» **Activity**
Please tally the lines of the records that contain "activation" and send back only the total.

Data records
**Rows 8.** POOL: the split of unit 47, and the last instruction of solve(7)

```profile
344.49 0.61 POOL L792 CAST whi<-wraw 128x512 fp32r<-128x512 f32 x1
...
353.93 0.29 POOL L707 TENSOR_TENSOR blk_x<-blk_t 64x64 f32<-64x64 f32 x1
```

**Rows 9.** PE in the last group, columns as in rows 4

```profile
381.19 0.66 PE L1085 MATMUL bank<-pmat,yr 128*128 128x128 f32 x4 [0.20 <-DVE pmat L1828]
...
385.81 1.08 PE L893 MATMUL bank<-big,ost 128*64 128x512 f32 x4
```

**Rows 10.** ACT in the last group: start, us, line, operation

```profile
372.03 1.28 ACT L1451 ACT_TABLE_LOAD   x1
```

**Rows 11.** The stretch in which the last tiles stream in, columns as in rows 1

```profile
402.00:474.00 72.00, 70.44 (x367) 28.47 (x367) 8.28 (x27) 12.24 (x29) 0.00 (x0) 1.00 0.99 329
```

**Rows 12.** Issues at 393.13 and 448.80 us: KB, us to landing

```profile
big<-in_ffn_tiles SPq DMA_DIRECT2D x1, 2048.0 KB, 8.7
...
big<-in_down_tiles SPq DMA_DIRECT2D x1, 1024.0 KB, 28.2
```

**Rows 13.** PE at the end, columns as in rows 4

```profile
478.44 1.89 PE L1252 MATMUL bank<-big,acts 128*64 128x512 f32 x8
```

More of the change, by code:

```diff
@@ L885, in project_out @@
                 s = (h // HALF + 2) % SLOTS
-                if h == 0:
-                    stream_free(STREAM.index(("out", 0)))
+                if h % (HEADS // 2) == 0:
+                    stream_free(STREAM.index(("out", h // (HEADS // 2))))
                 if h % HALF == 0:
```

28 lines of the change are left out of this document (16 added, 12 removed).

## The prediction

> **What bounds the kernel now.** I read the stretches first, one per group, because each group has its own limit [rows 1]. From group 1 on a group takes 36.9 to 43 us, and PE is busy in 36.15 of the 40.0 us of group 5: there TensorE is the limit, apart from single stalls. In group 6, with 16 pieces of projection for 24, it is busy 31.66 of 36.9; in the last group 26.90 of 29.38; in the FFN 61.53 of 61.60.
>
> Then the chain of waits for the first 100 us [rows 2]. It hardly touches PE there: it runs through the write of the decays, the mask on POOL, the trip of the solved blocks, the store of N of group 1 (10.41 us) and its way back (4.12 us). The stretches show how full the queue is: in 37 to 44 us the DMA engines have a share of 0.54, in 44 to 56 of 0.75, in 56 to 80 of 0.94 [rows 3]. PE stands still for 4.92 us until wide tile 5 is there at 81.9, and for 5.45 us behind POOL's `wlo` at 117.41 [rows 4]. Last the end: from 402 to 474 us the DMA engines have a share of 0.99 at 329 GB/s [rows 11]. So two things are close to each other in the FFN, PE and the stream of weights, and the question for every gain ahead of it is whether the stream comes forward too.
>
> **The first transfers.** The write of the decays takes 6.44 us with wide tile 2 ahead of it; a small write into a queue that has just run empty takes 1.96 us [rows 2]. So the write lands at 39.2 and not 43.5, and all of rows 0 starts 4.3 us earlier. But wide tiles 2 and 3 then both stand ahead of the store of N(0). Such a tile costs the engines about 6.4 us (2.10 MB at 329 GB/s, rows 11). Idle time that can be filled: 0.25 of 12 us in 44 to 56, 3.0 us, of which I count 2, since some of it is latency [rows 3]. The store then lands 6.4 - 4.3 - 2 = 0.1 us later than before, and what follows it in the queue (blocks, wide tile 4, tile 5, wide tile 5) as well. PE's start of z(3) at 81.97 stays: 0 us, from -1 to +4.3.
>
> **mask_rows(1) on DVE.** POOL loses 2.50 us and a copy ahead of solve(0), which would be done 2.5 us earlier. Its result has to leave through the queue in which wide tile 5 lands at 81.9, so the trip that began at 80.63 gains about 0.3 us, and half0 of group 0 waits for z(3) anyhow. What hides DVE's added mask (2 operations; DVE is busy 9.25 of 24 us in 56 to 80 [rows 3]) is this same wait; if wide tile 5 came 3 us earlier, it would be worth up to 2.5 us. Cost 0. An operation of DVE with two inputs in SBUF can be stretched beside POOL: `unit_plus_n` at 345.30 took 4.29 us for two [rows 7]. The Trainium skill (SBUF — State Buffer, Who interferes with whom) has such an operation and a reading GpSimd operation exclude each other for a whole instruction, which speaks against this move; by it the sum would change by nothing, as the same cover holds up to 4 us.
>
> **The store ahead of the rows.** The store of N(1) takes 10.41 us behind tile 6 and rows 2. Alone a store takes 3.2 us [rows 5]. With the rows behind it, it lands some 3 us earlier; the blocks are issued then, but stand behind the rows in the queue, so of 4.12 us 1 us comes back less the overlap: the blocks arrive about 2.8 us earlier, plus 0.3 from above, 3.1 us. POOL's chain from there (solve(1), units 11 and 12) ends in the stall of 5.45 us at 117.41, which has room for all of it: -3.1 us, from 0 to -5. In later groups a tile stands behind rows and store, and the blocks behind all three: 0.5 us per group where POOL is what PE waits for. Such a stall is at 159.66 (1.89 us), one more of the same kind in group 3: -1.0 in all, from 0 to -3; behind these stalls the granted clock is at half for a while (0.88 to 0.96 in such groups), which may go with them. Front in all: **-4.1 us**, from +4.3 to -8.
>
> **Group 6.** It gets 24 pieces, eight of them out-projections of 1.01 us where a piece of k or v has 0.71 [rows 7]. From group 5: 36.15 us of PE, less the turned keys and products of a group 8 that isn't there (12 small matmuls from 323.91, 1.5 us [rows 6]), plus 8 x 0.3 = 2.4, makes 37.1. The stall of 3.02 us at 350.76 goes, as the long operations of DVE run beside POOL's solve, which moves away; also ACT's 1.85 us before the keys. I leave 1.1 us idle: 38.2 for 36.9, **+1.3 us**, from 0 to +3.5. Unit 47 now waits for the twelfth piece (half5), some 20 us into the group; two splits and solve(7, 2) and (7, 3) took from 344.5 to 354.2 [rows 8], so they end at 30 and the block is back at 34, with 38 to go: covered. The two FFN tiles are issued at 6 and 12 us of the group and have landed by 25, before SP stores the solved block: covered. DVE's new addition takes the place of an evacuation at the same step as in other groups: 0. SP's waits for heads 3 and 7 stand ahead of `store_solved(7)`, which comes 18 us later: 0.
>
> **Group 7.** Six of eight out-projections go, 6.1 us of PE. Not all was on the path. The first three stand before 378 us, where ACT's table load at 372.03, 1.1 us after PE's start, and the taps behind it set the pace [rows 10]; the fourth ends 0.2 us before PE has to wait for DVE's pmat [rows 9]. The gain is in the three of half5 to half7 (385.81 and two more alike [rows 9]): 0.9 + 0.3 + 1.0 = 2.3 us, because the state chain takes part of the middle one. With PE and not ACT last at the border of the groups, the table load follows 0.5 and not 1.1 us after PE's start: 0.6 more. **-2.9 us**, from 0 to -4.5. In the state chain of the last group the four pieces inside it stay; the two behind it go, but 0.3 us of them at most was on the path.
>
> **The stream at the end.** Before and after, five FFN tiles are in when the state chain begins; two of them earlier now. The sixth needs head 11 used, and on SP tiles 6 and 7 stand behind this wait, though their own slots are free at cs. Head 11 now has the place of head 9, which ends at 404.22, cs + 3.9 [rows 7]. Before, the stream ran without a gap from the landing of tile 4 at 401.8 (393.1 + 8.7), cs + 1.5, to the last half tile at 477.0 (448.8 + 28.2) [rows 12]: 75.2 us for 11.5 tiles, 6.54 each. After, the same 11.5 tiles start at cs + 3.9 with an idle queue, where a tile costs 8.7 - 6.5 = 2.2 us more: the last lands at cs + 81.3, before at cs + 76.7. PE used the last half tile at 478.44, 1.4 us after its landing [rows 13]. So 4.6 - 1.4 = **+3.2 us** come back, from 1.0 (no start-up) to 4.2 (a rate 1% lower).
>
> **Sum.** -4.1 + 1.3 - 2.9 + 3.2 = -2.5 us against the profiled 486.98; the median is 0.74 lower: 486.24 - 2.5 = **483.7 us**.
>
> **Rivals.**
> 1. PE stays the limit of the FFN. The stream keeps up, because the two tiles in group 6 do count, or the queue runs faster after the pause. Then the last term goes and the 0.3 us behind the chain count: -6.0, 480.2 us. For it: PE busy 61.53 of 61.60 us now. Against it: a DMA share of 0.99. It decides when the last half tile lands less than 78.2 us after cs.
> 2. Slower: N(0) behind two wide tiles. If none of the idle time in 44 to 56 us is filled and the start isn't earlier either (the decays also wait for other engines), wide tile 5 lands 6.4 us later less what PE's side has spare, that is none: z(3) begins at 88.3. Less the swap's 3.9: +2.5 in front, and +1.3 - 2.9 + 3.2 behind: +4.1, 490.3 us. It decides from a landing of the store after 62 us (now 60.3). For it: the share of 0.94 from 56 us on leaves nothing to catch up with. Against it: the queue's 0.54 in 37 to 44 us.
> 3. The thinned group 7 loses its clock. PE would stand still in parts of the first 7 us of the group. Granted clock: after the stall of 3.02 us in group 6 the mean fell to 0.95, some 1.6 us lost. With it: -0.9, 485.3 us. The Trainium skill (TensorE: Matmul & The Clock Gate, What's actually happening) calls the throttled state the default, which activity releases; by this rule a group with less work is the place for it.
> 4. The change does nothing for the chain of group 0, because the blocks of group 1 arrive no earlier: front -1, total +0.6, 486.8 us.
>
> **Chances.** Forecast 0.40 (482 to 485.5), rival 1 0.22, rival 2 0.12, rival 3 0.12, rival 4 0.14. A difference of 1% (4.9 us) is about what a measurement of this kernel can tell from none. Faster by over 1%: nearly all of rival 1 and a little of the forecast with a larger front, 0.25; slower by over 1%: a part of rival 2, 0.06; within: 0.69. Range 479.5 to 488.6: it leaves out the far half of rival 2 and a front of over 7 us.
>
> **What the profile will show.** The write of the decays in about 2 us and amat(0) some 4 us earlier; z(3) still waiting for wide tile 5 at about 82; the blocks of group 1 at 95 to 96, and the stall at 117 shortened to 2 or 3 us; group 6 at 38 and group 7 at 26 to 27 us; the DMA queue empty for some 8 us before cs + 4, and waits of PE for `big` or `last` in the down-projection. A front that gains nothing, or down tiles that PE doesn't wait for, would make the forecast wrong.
==
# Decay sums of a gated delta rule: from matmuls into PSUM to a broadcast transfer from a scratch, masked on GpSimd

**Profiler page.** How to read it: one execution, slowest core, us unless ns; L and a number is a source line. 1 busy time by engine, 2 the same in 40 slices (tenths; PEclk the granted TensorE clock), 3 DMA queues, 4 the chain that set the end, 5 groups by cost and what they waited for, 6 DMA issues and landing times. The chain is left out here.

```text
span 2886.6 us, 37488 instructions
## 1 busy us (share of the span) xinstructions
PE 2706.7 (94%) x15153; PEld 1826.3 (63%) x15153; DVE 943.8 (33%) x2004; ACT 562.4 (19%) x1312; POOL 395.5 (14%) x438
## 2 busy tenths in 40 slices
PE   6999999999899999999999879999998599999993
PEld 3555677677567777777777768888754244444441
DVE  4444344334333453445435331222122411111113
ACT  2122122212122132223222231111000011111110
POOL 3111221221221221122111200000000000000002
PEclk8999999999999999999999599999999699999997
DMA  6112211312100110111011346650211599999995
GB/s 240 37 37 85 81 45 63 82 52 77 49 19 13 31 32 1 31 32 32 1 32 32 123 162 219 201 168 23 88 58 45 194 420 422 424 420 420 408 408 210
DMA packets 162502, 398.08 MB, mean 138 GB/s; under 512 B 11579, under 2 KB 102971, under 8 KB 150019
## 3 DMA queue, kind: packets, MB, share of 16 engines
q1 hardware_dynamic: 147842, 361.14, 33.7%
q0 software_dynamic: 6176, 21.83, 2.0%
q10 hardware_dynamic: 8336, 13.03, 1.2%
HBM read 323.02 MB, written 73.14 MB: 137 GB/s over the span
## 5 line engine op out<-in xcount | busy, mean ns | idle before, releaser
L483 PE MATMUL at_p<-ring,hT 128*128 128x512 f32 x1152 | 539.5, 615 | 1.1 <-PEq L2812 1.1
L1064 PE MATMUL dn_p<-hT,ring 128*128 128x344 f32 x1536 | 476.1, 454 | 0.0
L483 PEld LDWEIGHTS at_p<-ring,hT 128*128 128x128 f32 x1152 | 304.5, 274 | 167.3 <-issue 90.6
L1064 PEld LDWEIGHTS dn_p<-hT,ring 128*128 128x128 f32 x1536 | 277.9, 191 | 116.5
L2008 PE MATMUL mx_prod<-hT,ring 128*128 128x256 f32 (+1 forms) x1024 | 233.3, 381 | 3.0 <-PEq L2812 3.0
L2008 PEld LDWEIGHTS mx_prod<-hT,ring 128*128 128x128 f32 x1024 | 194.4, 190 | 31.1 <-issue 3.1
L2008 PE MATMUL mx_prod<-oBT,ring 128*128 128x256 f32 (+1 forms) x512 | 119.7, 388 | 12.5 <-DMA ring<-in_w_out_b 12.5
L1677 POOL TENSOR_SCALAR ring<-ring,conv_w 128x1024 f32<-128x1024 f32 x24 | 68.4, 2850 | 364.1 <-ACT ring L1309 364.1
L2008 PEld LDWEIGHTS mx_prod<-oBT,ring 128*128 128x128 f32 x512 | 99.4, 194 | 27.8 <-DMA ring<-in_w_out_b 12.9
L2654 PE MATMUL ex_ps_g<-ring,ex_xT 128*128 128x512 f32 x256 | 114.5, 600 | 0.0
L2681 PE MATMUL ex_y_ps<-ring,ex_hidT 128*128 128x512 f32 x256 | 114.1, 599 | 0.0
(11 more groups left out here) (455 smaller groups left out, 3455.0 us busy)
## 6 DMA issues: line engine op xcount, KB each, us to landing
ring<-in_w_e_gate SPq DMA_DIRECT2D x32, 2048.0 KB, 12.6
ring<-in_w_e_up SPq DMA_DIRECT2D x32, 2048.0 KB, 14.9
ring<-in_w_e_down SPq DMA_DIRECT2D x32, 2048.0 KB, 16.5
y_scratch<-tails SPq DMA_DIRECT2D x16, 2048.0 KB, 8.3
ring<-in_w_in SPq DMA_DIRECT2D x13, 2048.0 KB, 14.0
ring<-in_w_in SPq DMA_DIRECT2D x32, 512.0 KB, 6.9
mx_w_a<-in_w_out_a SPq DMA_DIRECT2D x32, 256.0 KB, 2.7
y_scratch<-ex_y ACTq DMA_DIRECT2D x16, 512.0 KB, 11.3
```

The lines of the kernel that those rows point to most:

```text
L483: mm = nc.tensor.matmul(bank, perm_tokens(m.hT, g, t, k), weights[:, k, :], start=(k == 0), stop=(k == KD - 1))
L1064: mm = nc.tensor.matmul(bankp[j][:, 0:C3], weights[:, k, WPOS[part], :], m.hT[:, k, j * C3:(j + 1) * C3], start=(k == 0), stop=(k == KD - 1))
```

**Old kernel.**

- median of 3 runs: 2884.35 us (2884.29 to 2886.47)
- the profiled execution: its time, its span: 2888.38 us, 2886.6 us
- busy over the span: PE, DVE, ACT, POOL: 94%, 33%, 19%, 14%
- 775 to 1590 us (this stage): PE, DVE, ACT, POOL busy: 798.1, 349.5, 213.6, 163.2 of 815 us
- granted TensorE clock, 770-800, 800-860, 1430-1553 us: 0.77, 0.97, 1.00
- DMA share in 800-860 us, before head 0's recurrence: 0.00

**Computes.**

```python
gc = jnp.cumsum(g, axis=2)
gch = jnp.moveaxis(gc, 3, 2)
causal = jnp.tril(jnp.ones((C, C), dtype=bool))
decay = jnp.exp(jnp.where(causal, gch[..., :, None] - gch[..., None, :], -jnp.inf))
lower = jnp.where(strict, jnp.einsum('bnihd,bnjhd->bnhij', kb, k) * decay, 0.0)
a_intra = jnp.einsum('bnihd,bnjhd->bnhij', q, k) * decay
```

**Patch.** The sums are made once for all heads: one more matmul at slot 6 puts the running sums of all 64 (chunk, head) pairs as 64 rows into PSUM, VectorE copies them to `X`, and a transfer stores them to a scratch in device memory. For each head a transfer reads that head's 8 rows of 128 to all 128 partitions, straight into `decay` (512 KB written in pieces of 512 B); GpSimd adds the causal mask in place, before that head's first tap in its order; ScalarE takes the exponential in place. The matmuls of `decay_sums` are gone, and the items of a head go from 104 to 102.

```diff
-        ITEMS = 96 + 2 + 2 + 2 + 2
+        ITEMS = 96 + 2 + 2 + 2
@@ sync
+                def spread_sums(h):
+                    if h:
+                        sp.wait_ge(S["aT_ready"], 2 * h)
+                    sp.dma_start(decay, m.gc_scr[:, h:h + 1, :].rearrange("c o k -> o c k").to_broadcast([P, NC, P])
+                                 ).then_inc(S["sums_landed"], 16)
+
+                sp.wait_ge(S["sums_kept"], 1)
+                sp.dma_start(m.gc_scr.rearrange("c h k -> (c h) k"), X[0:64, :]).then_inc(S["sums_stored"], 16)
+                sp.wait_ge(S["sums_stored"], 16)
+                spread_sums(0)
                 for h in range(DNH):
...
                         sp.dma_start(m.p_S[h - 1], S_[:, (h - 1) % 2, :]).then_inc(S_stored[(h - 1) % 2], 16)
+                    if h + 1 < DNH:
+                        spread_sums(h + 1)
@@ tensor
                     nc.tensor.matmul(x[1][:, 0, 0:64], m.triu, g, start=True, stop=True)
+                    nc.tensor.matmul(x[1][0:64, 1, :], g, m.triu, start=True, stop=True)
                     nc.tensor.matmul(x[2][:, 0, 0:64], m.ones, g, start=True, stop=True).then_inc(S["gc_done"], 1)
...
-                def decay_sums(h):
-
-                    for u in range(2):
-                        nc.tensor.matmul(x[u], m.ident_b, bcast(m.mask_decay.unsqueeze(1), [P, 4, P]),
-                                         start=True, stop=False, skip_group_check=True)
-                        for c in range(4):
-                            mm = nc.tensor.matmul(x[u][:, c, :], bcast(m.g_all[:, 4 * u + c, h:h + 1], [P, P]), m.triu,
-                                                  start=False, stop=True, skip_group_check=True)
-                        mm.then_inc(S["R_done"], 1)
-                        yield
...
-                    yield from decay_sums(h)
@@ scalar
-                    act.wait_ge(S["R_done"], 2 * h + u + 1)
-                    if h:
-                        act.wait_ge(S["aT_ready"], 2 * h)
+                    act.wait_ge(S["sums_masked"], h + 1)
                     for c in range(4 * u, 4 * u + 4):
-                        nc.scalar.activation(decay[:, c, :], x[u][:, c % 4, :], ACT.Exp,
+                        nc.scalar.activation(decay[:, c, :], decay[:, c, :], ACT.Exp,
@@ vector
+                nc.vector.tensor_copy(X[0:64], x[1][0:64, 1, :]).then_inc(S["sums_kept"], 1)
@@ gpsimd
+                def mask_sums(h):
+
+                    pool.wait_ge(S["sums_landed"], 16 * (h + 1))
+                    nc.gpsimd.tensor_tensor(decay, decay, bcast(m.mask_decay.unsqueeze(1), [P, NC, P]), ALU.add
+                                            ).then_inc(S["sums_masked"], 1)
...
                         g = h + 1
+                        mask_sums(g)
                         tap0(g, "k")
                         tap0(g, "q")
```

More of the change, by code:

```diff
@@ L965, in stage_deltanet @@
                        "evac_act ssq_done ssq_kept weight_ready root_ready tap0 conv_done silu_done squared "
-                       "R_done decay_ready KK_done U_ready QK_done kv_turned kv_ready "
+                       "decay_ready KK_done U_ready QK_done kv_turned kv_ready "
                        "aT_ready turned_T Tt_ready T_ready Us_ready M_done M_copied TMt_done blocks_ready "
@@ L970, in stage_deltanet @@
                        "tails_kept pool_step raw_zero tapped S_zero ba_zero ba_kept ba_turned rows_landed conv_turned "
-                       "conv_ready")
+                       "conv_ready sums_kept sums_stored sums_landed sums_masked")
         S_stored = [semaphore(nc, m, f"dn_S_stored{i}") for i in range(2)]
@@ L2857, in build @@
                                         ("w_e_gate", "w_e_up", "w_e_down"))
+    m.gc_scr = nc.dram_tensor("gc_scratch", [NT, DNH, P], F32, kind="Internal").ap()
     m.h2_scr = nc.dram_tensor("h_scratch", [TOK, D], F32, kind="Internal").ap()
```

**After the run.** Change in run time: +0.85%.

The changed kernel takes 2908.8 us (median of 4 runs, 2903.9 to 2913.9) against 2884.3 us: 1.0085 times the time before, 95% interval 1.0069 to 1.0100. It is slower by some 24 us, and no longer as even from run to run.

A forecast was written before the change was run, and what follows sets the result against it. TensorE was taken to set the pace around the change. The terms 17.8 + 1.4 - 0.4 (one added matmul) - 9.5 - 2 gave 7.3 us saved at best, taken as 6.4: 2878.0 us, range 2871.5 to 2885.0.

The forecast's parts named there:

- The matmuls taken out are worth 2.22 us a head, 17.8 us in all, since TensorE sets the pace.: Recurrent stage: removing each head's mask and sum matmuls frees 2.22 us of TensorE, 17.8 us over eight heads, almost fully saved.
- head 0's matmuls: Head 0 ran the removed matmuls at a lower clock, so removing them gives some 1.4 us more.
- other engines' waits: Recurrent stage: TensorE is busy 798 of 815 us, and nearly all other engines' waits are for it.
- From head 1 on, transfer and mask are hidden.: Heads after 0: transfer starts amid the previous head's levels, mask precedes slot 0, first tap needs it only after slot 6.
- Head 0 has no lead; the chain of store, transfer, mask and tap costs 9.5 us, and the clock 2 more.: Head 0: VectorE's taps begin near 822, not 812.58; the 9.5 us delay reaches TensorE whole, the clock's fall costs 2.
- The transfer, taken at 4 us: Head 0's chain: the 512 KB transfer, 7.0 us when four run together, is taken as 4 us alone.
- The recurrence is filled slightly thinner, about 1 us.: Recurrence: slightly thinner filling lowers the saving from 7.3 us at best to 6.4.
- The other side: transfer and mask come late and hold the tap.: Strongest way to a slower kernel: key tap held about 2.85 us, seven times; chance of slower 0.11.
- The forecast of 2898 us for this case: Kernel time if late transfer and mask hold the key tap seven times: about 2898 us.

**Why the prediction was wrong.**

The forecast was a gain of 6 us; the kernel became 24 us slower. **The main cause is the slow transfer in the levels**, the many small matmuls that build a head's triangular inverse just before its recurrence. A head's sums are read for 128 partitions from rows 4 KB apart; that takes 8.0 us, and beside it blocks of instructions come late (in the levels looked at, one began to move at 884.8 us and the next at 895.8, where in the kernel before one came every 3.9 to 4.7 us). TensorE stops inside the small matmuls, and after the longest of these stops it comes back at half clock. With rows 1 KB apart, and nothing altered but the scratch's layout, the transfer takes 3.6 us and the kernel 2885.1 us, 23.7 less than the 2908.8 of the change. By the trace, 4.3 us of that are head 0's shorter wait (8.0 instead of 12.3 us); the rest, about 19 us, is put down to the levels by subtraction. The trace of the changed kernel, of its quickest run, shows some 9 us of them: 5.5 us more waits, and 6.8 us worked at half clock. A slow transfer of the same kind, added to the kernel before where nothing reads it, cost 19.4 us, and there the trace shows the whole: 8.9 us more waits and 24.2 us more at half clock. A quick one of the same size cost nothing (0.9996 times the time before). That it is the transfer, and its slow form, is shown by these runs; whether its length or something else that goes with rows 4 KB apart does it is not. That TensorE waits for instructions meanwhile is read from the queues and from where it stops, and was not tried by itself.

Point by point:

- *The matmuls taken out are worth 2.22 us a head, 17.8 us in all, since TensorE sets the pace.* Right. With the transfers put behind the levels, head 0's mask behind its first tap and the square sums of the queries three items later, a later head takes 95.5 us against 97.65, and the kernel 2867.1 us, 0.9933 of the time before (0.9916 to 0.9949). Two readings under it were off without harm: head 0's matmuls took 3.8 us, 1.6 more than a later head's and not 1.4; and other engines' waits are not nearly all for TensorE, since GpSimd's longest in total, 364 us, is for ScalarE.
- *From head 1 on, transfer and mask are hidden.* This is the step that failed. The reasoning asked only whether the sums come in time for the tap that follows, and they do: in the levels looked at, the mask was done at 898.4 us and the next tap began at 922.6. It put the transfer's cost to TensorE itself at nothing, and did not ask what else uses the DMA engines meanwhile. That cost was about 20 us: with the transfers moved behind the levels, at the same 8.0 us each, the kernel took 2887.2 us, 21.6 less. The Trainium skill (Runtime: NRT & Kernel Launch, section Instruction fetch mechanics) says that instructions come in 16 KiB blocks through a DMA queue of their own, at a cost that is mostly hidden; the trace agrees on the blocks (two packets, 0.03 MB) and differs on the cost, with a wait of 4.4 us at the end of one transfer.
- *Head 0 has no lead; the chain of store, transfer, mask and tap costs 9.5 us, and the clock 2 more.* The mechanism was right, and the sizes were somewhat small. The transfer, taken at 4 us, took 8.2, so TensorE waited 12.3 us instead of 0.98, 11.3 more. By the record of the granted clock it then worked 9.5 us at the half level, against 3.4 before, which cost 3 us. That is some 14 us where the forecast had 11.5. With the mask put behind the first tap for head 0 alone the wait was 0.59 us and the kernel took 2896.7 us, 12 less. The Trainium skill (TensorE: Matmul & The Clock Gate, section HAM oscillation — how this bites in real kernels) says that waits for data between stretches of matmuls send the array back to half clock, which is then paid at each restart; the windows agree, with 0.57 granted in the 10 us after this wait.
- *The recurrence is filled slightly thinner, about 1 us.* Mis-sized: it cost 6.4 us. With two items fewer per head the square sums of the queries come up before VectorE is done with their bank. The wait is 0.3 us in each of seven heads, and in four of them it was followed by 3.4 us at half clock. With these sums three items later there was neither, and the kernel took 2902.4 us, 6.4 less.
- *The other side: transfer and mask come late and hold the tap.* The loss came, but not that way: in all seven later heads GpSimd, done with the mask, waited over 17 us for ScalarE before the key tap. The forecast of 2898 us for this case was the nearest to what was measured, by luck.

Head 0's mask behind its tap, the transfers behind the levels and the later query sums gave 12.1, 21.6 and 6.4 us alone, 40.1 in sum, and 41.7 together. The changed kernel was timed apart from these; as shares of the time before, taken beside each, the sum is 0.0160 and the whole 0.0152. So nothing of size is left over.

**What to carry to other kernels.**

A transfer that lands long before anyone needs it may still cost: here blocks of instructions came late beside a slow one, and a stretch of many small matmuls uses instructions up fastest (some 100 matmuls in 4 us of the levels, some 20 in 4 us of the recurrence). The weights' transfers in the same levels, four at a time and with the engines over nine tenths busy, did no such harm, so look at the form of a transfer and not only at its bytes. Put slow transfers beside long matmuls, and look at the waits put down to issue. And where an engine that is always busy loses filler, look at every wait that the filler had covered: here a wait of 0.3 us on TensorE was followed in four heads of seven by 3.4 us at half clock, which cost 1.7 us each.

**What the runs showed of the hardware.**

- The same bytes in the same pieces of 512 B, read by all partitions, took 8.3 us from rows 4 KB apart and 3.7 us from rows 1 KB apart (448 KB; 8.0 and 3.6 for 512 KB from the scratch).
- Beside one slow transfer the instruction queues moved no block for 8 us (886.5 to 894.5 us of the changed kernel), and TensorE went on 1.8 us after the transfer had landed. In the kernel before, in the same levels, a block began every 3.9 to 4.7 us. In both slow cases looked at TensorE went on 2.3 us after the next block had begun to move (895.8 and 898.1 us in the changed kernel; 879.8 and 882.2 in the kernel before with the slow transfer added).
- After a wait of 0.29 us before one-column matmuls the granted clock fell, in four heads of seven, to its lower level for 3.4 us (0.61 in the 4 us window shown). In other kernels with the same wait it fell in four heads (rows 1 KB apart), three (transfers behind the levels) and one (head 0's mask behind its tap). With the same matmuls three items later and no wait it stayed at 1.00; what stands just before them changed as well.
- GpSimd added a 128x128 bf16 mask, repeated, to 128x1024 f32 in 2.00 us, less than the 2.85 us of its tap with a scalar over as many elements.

» **Result for this task**
2